** Opening DATA EXCERPTS block **

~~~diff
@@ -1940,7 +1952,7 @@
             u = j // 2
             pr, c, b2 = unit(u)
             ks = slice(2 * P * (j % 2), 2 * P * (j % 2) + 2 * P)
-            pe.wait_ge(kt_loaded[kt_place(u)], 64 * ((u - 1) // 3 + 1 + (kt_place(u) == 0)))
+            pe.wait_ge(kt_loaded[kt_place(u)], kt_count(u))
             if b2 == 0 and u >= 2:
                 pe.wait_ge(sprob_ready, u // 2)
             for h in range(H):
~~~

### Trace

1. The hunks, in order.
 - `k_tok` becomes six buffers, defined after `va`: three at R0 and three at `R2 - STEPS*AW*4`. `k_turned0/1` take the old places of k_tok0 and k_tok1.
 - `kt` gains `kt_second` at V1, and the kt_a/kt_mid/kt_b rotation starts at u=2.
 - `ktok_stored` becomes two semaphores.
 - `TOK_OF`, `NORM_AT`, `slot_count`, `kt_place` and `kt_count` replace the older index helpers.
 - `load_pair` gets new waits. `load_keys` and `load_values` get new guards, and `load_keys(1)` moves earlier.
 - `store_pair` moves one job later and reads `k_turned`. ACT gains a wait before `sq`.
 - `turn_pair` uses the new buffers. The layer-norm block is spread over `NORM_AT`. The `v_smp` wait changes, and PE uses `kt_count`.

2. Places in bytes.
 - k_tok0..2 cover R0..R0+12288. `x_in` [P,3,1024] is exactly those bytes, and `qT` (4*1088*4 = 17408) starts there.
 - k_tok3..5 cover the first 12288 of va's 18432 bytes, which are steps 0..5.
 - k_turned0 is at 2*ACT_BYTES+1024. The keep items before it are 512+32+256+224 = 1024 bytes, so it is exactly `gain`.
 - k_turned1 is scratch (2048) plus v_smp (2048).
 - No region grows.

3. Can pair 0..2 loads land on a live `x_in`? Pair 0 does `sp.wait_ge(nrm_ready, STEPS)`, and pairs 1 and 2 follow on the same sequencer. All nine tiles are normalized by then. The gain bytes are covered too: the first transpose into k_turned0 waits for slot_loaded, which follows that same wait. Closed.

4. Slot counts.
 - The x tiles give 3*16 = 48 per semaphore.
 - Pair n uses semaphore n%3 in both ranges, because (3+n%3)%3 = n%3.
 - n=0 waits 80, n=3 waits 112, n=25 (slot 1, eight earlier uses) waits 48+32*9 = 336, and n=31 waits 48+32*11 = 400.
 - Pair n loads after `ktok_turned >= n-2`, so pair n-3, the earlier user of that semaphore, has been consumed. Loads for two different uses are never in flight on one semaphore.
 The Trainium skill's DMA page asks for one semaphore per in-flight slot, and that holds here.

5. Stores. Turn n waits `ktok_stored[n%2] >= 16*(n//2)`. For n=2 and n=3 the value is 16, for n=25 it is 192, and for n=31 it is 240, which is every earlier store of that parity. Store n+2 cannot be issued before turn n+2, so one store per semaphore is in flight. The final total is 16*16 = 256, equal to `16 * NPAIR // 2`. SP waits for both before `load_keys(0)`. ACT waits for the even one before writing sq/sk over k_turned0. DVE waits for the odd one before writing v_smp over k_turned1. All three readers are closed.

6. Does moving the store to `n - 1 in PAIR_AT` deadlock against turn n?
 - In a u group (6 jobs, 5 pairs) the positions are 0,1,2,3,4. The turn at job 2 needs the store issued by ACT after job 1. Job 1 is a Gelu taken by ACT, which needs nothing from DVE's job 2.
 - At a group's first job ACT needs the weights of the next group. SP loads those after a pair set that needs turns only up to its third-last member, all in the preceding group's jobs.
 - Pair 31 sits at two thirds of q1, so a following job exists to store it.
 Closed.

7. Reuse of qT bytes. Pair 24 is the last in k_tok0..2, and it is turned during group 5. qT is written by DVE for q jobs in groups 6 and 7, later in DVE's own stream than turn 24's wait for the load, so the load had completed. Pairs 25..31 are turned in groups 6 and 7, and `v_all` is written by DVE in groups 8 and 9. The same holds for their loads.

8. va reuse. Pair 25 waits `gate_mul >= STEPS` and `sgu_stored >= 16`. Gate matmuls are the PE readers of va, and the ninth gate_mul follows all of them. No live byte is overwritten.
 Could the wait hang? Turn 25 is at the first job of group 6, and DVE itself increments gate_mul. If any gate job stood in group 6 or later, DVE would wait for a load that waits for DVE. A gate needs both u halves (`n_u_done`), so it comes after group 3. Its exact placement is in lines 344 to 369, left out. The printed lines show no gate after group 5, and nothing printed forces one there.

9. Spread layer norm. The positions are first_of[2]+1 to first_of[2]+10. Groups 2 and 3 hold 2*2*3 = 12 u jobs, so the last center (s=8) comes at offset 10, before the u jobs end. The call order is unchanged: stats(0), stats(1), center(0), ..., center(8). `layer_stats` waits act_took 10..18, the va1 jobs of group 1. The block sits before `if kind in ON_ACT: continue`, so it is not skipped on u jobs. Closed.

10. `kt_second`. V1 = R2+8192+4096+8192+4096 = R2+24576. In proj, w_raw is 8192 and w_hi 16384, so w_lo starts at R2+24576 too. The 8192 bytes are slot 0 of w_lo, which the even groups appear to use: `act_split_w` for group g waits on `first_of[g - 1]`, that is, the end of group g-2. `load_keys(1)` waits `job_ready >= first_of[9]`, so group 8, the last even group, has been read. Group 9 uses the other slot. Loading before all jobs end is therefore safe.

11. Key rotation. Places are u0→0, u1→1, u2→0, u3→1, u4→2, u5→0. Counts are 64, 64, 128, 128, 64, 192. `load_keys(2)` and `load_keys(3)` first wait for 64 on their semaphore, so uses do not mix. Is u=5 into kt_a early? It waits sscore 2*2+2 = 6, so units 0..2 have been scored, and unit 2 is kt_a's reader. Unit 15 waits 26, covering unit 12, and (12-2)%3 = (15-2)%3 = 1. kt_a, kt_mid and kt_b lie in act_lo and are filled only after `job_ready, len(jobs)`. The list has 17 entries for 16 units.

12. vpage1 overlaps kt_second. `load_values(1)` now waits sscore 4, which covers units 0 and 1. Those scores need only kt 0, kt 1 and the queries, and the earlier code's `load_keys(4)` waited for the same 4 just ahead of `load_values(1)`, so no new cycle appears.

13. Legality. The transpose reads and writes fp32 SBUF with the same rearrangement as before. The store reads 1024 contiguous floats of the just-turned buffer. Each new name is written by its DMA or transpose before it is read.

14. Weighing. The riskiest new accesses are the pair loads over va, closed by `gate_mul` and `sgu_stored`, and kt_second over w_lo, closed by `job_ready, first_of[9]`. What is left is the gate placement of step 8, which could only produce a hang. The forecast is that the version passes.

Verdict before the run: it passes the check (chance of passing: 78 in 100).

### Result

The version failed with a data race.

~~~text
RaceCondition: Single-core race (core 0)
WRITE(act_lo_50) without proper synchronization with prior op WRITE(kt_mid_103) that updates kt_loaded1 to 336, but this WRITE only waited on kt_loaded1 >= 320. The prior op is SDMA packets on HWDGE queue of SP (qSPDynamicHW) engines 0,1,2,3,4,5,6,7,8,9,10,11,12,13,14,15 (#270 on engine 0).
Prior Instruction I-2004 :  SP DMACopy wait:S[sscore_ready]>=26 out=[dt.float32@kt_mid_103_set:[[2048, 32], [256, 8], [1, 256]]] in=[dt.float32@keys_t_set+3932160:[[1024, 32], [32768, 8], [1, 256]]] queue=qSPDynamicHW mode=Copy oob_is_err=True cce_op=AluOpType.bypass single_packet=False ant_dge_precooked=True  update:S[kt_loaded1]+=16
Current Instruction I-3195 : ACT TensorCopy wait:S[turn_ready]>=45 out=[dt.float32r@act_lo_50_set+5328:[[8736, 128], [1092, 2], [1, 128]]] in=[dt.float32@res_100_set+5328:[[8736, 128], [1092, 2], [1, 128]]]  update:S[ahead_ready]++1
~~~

** Closing DATA EXCERPTS block **

Would you retype the lines above from the one with "- k_tok0..2 cover" down to the one with "- n=0 waits", word for word, both ends included and no other lines?

EXERCISE RESULT
 - k_tok0..2 cover R0..R0+12288. `x_in` [P,3,1024] is exactly those bytes, and `qT` (4*1088*4 = 17408) starts there.
 - k_tok3..5 cover the first 12288 of va's 18432 bytes, which are steps 0..5.
 - k_turned0 is at 2*ACT_BYTES+1024. The keep items before it are 512+32+256+224 = 1024 bytes, so it is exactly `gain`.
 - k_turned1 is scratch (2048) plus v_smp (2048).
 - No region grows.

3. Can pair 0..2 loads land on a live `x_in`? Pair 0 does `sp.wait_ge(nrm_ready, STEPS)`, and pairs 1 and 2 follow on the same sequencer. All nine tiles are normalized by then. The gain bytes are covered too: the first transpose into k_turned0 waits for slot_loaded, which follows that same wait. Closed.

4. Slot counts.
 - The x tiles give 3*16 = 48 per semaphore.
 - Pair n uses semaphore n%3 in both ranges, because (3+n%3)%3 = n%3.
 - n=0 waits 80, n=3 waits 112, n=25 (slot 1, eight earlier uses) waits 48+32*9 = 336, and n=31 waits 48+32*11 = 400.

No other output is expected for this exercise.